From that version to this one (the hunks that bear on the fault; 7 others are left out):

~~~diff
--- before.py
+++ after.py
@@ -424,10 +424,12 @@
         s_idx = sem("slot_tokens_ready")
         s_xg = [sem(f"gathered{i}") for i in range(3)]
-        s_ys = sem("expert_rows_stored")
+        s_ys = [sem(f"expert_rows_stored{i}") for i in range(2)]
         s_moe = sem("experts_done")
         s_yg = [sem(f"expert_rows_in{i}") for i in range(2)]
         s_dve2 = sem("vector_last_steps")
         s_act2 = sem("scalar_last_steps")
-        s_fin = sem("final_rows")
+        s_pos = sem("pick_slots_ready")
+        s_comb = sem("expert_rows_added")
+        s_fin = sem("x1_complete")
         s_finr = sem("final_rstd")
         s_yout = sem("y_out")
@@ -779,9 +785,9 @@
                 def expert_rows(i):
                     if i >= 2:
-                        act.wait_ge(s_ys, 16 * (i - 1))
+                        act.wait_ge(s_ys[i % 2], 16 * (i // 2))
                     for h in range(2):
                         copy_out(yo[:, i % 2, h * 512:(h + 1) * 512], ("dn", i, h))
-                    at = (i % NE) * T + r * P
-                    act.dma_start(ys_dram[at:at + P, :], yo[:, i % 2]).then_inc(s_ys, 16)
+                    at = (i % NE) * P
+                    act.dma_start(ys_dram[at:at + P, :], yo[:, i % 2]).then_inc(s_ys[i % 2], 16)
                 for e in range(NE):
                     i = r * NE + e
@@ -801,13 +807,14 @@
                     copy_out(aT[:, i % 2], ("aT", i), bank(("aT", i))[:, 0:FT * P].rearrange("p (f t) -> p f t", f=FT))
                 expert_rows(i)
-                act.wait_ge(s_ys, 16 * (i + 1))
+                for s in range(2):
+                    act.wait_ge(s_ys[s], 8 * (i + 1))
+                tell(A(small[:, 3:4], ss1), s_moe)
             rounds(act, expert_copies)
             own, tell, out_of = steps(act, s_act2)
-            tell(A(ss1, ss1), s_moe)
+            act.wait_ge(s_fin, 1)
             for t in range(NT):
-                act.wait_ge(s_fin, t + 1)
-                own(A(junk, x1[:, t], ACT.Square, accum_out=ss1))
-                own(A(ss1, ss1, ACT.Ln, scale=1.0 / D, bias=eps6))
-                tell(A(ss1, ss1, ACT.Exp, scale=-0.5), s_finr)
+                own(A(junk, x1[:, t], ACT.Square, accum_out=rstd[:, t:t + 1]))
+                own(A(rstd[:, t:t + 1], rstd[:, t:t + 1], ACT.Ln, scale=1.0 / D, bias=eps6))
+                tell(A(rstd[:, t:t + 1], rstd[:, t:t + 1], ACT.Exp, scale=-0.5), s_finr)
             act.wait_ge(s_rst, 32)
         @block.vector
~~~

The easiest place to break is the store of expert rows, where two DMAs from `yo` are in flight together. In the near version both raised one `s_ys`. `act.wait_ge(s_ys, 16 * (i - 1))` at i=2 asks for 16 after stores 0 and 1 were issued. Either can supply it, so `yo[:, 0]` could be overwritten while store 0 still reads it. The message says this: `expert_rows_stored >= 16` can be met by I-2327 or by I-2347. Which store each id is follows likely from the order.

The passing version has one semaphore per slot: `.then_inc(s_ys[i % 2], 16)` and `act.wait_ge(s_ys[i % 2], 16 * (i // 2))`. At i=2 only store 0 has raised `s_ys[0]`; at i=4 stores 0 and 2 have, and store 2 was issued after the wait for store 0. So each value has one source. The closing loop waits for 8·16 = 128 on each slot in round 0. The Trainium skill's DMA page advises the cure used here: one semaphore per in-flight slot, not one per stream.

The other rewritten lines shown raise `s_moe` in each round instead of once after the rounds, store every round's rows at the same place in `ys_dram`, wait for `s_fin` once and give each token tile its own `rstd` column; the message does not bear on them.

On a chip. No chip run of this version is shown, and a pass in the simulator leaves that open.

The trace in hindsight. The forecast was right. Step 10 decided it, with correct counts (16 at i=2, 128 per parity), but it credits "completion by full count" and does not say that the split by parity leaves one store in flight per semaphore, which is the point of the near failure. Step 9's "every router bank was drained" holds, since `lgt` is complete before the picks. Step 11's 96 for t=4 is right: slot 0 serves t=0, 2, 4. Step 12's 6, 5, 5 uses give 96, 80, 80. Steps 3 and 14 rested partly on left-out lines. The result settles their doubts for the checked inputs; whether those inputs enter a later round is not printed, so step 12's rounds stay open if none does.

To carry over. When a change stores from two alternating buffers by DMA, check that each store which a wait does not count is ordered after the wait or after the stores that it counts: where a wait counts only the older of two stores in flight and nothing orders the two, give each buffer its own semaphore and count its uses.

- - - -

### What this task involves
From the listing above, return the lines starting at the one with "own, tell, out_of" and ending at the one with "t], ACT.Square, accum_out=ss1))", both kept, exactly as they appear and nothing more.

### Response to the task
             own, tell, out_of = steps(act, s_act2)
-            tell(A(ss1, ss1), s_moe)
+            act.wait_ge(s_fin, 1)
             for t in range(NT):
-                act.wait_ge(s_fin, t + 1)
-                own(A(junk, x1[:, t], ACT.Square, accum_out=ss1))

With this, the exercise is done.